Records from a data source:
_____
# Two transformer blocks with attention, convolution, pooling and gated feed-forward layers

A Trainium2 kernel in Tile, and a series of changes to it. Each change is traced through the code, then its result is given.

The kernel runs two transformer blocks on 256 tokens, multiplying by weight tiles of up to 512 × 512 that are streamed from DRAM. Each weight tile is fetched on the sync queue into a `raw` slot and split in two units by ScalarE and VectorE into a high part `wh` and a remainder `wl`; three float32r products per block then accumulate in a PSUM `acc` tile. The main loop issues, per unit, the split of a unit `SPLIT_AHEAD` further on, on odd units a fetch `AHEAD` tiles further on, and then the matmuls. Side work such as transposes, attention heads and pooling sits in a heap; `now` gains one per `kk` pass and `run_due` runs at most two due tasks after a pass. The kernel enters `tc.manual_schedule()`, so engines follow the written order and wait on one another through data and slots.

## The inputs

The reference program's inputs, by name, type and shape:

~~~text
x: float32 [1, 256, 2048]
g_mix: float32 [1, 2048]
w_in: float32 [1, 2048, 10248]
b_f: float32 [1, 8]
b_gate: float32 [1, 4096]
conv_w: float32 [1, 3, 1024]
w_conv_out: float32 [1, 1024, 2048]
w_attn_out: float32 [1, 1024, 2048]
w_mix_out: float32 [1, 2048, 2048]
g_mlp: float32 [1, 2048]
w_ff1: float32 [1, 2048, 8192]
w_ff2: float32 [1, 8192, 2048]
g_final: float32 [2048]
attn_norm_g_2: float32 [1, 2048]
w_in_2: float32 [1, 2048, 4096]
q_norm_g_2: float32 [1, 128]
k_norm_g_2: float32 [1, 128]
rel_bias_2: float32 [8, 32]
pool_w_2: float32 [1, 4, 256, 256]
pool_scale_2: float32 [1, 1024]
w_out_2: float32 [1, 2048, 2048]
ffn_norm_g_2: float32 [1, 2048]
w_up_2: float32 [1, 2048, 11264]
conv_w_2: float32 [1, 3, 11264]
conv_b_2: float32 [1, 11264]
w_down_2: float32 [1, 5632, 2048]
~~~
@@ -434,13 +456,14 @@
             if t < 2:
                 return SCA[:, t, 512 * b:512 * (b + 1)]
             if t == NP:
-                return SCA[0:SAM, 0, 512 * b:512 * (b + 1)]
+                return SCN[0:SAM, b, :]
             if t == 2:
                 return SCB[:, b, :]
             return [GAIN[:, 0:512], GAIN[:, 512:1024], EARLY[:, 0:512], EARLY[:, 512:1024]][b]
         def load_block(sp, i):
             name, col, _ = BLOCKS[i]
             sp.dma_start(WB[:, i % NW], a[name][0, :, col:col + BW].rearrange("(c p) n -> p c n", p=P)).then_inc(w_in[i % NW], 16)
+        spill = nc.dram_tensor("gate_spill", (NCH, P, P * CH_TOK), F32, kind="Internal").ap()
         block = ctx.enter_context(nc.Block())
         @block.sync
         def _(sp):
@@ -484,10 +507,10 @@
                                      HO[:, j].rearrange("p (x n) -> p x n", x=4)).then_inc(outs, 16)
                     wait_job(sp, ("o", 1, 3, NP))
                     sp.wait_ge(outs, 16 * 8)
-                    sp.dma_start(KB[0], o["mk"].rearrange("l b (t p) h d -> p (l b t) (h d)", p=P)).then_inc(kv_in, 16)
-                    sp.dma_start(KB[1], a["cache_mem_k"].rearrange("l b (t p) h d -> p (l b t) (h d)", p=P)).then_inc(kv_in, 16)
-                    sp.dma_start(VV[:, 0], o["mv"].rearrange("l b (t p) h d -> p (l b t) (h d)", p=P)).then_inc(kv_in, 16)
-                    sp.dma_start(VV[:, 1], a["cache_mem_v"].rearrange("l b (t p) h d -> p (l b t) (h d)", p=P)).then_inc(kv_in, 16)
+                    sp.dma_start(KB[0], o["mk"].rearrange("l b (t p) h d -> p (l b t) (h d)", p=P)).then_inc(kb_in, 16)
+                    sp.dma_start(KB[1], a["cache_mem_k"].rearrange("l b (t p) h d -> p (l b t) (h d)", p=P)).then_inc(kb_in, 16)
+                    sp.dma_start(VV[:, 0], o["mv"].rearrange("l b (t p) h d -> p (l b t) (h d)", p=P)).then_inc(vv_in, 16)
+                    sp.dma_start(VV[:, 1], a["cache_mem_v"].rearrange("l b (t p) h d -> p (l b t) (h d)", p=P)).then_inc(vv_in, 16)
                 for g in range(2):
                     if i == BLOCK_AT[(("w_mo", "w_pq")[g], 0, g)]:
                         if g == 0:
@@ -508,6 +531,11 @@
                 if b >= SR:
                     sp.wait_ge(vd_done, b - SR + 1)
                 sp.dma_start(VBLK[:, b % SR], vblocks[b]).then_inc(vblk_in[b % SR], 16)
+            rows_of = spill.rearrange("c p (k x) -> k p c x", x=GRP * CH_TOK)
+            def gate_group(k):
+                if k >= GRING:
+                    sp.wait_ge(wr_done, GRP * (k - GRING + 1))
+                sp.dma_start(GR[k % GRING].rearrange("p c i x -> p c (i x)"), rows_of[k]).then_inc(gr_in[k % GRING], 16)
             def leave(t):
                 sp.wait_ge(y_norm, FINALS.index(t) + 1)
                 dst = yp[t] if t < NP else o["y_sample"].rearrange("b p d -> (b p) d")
_____
*AIM OF THE TASK:* Each line from the one with "block = ctx.enter_context(nc.Block())" through the end of the records above should be written out exactly. No other line should appear.

*EXERCISE SOLUTION:*
         block = ctx.enter_context(nc.Block())
         @block.sync
         def _(sp):
@@ -484,10 +507,10 @@
                                      HO[:, j].rearrange("p (x n) -> p x n", x=4)).then_inc(outs, 16)
                     wait_job(sp, ("o", 1, 3, NP))
                     sp.wait_ge(outs, 16 * 8)
-                    sp.dma_start(KB[0], o["mk"].rearrange("l b (t p) h d -> p (l b t) (h d)", p=P)).then_inc(kv_in, 16)
-                    sp.dma_start(KB[1], a["cache_mem_k"].rearrange("l b (t p) h d -> p (l b t) (h d)", p=P)).then_inc(kv_in, 16)
-                    sp.dma_start(VV[:, 0], o["mv"].rearrange("l b (t p) h d -> p (l b t) (h d)", p=P)).then_inc(kv_in, 16)
-                    sp.dma_start(VV[:, 1], a["cache_mem_v"].rearrange("l b (t p) h d -> p (l b t) (h d)", p=P)).then_inc(kv_in, 16)
+                    sp.dma_start(KB[0], o["mk"].rearrange("l b (t p) h d -> p (l b t) (h d)", p=P)).then_inc(kb_in, 16)
+                    sp.dma_start(KB[1], a["cache_mem_k"].rearrange("l b (t p) h d -> p (l b t) (h d)", p=P)).then_inc(kb_in, 16)
+                    sp.dma_start(VV[:, 0], o["mv"].rearrange("l b (t p) h d -> p (l b t) (h d)", p=P)).then_inc(vv_in, 16)
+                    sp.dma_start(VV[:, 1], a["cache_mem_v"].rearrange("l b (t p) h d -> p (l b t) (h d)", p=P)).then_inc(vv_in, 16)
                 for g in range(2):
                     if i == BLOCK_AT[(("w_mo", "w_pq")[g], 0, g)]:
                         if g == 0:
@@ -508,6 +531,11 @@
                 if b >= SR:
                     sp.wait_ge(vd_done, b - SR + 1)
                 sp.dma_start(VBLK[:, b % SR], vblocks[b]).then_inc(vblk_in[b % SR], 16)
+            rows_of = spill.rearrange("c p (k x) -> k p c x", x=GRP * CH_TOK)
+            def gate_group(k):
+                if k >= GRING:
+                    sp.wait_ge(wr_done, GRP * (k - GRING + 1))
+                sp.dma_start(GR[k % GRING].rearrange("p c i x -> p c (i x)"), rows_of[k]).then_inc(gr_in[k % GRING], 16)
             def leave(t):
                 sp.wait_ge(y_norm, FINALS.index(t) + 1)
                 dst = yp[t] if t < NP else o["y_sample"].rearrange("b p d -> (b p) d")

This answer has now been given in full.